━━━ Exercise material

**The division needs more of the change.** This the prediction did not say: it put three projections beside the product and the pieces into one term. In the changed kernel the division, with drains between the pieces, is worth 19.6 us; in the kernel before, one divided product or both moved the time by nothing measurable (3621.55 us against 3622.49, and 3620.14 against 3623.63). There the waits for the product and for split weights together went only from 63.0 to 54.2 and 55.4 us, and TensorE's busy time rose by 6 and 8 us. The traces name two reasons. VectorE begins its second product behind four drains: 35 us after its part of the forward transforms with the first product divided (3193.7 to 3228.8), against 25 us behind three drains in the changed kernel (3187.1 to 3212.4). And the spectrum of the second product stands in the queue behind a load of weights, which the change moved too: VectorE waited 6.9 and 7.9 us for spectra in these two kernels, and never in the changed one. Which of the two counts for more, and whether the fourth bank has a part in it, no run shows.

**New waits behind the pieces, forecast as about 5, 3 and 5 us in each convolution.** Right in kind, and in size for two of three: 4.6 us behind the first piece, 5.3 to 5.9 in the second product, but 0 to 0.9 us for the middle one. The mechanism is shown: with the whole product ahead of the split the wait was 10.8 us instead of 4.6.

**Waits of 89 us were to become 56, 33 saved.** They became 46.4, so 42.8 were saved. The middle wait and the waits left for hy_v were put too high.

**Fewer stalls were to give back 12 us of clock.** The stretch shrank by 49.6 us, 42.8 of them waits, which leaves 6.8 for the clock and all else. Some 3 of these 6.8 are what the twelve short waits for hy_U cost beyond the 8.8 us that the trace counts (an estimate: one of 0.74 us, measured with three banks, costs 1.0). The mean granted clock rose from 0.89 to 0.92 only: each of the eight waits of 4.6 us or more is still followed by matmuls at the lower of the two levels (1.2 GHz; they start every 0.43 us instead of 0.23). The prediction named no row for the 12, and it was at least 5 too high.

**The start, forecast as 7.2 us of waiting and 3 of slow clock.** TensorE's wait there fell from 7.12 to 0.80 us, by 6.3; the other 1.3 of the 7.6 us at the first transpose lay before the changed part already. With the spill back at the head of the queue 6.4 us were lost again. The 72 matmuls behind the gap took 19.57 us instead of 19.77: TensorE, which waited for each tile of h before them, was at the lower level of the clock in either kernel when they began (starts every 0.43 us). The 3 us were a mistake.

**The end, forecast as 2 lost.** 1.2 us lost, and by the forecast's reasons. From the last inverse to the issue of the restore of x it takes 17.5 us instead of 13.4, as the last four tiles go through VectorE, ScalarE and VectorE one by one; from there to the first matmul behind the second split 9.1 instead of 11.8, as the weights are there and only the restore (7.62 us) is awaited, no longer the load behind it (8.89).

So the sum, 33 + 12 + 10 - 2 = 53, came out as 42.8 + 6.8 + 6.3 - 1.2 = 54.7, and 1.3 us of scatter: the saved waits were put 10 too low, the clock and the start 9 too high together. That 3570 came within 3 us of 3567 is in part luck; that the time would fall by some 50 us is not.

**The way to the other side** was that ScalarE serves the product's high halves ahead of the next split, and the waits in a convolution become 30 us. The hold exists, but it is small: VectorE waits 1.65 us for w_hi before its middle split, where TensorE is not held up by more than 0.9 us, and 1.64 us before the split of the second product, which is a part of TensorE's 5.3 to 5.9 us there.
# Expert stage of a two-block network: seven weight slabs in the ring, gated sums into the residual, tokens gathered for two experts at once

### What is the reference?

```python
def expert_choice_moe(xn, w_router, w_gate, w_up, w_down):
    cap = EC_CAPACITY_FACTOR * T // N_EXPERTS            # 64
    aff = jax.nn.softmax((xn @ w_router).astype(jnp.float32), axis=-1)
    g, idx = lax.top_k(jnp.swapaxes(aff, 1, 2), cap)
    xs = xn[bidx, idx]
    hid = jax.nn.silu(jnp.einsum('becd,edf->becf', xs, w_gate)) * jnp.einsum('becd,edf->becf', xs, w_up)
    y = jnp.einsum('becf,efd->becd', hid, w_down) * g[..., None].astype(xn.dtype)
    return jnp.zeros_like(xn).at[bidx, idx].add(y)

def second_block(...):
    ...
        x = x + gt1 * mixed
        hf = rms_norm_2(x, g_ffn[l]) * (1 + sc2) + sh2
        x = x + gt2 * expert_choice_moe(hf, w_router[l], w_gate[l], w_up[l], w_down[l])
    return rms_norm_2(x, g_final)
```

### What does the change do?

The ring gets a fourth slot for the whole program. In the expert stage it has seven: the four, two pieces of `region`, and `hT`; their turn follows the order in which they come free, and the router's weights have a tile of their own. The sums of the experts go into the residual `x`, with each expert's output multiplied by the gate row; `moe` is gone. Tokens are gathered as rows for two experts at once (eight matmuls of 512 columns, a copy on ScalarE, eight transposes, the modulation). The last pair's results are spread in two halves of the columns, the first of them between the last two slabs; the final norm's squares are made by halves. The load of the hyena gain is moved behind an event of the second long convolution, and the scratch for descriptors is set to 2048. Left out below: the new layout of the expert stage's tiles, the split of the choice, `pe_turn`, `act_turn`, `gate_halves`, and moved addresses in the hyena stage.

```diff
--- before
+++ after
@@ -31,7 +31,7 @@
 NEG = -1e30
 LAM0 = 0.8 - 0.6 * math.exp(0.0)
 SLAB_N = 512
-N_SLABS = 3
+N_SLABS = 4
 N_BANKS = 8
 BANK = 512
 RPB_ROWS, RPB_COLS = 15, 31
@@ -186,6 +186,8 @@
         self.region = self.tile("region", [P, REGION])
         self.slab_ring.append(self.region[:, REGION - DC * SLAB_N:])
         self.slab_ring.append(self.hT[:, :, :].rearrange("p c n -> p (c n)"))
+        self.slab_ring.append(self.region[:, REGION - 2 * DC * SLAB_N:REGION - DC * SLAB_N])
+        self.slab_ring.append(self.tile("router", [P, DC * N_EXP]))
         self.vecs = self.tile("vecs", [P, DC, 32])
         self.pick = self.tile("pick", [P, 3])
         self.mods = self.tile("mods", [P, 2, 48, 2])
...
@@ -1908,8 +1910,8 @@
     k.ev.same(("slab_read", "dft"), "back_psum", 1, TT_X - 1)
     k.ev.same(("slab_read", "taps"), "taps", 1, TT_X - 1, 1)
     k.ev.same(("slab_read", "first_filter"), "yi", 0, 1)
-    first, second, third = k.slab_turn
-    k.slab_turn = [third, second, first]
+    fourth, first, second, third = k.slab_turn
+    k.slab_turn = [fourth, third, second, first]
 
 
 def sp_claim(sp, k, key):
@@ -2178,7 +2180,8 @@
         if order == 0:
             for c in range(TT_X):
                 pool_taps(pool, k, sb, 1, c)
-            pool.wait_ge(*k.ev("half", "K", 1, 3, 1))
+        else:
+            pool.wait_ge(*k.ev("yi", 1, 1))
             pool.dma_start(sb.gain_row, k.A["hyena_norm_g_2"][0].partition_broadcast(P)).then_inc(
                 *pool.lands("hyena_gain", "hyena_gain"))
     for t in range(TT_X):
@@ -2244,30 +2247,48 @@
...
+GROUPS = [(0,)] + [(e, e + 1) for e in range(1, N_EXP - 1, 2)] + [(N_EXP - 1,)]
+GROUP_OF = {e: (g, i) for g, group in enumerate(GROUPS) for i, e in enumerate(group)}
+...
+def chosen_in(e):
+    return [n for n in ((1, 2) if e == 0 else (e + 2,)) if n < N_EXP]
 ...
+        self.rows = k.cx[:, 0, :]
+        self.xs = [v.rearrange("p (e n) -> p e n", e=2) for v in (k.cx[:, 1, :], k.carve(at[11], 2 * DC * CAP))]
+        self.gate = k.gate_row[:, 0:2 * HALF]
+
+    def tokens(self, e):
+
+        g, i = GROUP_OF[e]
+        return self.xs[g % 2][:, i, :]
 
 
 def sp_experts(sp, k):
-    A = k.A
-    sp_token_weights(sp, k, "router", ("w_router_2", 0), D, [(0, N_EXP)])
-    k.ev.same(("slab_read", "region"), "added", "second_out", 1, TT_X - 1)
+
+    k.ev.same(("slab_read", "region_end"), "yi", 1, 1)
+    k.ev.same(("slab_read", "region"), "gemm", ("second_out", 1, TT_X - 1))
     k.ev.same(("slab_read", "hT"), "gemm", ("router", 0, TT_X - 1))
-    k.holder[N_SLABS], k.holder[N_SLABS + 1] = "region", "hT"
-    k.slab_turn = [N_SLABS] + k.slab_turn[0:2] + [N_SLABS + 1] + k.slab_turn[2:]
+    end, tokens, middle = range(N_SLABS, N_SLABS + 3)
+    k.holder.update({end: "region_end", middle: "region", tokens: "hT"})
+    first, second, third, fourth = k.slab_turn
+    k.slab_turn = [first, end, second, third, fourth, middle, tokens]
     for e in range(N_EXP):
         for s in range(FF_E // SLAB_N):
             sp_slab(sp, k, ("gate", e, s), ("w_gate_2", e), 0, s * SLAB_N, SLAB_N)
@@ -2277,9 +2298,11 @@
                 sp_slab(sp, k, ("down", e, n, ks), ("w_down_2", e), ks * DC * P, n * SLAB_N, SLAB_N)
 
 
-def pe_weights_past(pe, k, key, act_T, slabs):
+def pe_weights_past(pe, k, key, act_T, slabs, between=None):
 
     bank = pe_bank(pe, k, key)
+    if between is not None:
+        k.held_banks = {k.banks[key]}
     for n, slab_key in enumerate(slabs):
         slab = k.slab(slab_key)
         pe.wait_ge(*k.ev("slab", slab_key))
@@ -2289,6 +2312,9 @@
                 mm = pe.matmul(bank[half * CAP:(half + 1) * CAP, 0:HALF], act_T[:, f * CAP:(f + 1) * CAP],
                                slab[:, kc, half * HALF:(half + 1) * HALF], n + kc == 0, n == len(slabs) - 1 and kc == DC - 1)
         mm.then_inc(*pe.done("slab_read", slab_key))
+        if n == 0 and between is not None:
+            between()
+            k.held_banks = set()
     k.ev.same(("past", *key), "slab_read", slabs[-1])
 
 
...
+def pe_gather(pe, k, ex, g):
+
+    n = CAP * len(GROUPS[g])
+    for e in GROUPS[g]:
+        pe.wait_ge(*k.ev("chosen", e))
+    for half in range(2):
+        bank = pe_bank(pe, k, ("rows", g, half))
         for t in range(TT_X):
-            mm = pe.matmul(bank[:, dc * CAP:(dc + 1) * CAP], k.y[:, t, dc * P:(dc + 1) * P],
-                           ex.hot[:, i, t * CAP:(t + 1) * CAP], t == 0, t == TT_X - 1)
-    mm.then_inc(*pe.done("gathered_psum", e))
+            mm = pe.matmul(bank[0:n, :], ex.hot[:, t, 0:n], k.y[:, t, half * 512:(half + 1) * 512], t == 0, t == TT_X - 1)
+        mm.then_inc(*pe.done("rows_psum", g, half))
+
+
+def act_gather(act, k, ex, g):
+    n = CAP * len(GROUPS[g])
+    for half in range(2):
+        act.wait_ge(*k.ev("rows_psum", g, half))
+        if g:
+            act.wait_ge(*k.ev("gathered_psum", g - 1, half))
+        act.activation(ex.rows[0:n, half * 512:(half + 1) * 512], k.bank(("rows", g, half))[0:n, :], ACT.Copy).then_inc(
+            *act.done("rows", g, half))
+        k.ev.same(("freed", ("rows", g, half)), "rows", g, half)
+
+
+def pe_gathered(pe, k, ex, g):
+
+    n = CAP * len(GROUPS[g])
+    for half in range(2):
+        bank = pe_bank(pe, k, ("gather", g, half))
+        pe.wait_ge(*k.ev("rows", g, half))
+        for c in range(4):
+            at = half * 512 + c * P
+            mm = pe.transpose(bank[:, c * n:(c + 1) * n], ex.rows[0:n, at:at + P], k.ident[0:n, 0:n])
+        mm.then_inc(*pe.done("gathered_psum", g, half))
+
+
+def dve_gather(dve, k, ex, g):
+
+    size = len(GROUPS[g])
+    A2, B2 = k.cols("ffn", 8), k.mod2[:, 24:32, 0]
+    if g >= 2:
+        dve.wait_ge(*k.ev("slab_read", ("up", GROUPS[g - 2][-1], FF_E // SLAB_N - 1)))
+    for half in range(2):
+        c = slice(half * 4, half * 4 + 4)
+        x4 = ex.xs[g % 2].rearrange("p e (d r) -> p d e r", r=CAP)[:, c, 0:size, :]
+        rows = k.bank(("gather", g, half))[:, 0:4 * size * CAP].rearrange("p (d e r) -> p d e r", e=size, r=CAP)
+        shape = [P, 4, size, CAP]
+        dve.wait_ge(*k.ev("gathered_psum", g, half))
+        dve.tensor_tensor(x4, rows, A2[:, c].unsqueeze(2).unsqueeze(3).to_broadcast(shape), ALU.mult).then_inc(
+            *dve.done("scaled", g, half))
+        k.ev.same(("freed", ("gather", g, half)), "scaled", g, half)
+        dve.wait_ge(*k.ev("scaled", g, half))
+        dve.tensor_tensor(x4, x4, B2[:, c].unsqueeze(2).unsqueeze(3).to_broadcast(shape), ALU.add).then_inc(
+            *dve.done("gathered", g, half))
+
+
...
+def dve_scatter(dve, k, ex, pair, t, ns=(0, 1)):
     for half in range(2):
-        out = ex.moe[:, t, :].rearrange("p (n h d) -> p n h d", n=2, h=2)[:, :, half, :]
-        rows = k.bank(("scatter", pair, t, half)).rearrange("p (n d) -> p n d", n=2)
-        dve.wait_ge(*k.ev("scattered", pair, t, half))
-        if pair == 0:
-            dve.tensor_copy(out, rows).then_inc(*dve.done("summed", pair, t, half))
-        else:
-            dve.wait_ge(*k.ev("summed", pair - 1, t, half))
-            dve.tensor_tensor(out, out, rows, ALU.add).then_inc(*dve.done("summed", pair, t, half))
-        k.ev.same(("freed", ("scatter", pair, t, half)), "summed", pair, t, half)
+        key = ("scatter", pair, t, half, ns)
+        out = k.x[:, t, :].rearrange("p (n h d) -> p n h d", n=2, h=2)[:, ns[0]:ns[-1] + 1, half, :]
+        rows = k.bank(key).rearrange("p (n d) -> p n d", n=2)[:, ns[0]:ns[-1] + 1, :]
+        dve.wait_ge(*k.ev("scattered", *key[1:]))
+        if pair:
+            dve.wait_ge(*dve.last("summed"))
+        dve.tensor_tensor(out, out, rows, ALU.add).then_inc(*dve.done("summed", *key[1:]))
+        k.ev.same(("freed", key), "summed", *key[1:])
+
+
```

━━━━━━

## Action item
If a line in the entries above has the word "enumerate", copy it.

## Response area
+GROUP_OF = {e: (g, i) for g, group in enumerate(GROUPS) for i, e in enumerate(group)}
     for n, slab_key in enumerate(slabs):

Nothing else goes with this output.